- _Information supplied_:
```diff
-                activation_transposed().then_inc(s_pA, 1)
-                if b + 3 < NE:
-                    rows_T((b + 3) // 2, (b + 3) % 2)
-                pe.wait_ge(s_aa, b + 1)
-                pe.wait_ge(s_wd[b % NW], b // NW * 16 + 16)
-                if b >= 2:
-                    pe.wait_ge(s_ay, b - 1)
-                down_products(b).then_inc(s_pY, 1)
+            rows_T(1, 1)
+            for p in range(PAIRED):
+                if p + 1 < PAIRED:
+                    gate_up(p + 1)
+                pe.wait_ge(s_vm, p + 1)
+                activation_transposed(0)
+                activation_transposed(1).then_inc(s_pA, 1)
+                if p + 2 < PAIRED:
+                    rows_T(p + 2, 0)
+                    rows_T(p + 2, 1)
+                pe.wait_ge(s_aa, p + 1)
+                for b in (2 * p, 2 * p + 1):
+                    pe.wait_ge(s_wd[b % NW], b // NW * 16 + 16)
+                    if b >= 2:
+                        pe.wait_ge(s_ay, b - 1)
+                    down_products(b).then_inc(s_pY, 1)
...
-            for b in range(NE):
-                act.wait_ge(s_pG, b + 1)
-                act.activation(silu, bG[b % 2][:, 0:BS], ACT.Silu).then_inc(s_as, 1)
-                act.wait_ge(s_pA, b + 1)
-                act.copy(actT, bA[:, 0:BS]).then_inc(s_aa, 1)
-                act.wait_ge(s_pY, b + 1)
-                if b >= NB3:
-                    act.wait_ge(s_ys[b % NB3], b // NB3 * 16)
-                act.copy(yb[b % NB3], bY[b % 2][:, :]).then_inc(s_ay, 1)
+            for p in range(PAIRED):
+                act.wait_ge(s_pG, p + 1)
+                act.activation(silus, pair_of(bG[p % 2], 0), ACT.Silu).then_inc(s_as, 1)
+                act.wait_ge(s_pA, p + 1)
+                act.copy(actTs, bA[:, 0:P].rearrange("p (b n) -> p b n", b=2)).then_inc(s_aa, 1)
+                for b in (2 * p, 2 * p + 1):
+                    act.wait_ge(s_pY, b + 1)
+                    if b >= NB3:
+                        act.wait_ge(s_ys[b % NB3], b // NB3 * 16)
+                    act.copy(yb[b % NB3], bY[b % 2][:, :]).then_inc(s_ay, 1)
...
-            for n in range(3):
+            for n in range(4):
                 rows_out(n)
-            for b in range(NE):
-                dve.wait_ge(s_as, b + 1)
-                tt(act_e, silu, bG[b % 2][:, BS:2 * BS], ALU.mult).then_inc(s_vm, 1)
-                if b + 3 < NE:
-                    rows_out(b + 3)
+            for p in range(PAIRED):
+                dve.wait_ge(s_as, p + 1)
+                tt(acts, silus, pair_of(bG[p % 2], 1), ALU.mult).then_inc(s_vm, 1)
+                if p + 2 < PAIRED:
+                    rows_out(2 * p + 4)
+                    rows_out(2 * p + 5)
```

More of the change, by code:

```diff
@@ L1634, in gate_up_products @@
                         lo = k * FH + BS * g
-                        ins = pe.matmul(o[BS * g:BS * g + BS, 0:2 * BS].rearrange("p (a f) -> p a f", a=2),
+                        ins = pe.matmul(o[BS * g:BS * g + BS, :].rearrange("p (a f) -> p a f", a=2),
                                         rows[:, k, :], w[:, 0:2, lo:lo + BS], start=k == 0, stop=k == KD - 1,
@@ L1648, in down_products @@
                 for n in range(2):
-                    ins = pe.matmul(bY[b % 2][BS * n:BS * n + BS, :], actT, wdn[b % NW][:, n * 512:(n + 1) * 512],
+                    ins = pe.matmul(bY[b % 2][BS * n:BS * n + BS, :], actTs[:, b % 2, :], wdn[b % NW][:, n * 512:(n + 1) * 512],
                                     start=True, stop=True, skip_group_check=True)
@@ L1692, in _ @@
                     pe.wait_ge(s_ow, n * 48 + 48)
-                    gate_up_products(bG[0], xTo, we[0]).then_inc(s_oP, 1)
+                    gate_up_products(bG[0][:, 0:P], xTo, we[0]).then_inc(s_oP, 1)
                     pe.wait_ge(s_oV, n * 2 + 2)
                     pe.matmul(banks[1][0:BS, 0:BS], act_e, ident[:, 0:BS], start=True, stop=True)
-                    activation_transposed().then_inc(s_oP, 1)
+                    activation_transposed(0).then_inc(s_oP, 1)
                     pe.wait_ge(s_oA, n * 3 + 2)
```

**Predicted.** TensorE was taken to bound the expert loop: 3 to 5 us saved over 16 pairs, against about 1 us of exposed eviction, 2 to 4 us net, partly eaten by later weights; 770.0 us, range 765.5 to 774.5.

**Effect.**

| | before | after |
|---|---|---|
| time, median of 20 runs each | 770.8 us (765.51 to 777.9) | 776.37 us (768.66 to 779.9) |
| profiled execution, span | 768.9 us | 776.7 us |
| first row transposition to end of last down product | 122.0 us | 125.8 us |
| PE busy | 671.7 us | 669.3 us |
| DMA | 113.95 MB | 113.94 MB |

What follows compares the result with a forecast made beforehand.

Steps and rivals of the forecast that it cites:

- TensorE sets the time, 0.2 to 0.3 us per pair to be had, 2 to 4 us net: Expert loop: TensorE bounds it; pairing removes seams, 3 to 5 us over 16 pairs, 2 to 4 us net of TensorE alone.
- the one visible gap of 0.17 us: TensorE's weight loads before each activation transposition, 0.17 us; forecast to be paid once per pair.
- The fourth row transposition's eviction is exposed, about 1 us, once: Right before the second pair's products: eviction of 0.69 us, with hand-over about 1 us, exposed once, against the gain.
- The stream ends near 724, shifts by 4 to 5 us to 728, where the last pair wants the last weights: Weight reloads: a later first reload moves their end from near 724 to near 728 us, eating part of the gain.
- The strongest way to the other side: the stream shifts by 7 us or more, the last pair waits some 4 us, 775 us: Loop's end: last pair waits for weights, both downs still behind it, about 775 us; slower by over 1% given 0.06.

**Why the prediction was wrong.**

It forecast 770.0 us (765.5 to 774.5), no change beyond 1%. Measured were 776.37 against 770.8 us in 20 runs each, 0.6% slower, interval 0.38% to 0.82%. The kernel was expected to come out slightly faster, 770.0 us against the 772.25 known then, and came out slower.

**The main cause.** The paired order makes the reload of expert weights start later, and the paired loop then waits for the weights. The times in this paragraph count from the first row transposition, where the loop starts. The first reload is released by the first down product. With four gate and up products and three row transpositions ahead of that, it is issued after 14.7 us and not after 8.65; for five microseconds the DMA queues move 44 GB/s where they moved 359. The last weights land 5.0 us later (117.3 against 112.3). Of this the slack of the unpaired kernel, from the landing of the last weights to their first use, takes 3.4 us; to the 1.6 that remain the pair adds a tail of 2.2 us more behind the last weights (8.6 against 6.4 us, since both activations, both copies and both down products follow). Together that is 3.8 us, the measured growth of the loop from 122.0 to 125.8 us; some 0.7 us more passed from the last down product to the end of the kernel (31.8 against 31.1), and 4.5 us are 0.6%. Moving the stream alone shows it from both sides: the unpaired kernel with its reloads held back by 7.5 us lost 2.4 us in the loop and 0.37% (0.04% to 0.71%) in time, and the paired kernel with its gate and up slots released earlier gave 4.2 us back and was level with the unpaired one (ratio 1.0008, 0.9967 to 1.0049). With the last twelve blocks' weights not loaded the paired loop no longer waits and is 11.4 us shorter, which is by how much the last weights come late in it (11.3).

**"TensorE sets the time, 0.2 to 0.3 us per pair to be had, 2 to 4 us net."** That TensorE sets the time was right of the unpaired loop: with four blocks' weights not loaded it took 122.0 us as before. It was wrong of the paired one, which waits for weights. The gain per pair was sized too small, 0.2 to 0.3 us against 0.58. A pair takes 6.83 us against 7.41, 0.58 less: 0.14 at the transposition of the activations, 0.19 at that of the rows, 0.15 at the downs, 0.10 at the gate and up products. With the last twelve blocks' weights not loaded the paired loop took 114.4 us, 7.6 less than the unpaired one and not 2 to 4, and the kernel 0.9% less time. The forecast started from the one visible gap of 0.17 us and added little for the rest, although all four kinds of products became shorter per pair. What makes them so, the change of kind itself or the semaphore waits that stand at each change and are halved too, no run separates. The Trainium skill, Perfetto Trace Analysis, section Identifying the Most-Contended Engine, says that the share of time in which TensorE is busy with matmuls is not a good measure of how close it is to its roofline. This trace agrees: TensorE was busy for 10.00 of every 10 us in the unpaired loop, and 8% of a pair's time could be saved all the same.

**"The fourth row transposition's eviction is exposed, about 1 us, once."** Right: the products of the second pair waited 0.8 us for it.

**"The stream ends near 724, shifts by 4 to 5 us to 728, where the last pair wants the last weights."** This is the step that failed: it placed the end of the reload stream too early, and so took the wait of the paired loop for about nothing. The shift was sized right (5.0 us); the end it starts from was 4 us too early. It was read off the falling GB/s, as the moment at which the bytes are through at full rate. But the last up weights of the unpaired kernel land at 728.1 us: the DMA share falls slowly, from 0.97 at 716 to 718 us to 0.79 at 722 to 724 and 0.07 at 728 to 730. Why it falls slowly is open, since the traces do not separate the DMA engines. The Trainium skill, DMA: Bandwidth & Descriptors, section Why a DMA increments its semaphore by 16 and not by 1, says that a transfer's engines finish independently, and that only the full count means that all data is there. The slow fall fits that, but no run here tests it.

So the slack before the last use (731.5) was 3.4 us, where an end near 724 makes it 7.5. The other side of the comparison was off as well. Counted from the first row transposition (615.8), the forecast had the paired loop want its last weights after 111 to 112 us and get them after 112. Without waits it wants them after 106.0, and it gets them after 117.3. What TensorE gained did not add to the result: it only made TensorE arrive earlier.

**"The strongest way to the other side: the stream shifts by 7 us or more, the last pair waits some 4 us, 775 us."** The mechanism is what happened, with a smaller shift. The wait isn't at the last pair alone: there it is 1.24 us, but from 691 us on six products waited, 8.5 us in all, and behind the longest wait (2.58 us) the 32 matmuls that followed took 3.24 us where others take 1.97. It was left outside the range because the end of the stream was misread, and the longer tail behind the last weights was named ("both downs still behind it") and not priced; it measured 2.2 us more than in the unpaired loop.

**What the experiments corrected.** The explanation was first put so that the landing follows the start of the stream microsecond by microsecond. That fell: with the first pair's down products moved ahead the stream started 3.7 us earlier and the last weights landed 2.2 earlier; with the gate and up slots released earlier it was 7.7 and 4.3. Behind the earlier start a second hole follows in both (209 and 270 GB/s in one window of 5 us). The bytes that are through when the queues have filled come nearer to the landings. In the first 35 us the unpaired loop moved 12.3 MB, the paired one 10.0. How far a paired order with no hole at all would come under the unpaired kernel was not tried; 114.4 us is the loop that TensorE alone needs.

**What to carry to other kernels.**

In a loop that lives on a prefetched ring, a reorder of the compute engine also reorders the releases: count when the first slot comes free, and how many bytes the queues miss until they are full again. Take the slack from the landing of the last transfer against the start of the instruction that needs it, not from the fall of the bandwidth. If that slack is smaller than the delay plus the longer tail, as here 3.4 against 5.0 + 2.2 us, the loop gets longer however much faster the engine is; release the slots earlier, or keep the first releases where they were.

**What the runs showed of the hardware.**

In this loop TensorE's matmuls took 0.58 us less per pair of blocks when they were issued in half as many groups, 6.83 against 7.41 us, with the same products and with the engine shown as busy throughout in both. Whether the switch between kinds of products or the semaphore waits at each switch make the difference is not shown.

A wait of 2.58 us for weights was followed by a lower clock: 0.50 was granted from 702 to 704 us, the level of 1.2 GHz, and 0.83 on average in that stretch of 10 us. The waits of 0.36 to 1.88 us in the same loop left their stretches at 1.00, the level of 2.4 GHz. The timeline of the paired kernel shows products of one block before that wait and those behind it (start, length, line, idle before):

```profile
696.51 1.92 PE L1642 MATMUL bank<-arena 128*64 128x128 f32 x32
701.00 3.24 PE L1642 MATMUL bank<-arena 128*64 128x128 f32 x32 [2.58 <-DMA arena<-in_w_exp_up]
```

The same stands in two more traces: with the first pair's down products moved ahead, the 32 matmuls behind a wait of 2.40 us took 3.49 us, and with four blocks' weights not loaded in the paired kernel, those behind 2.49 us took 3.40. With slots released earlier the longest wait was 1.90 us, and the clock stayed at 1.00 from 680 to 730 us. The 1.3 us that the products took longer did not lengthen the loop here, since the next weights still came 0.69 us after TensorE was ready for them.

- _Prompt_: Going back over the entries above, copy word for word every line from the one that has "- the one visible" on through the one that has "It forecast 770.0".

- _Your response_:
- the one visible gap of 0.17 us: TensorE's weight loads before each activation transposition, 0.17 us; forecast to be paid once per pair.
- The fourth row transposition's eviction is exposed, about 1 us, once: Right before the second pair's products: eviction of 0.69 us, with hand-over about 1 us, exposed once, against the gain.
- The stream ends near 724, shifts by 4 to 5 us to 728, where the last pair wants the last weights: Weight reloads: a later first reload moves their end from near 724 to near 728 us, eating part of the gain.
- The strongest way to the other side: the stream shifts by 7 us or more, the last pair waits some 4 us, 775 us: Loop's end: last pair waits for weights, both downs still behind it, about 775 us; slower by over 1% given 0.06.

**Why the prediction was wrong.**

It forecast 770.0 us (765.5 to 774.5), no change beyond 1%. Measured were 776.37 against 770.8 us in 20 runs each, 0.6% slower, interval 0.38% to 0.82%. The kernel was expected to come out slightly faster, 770.0 us against the 772.25 known then, and came out slower.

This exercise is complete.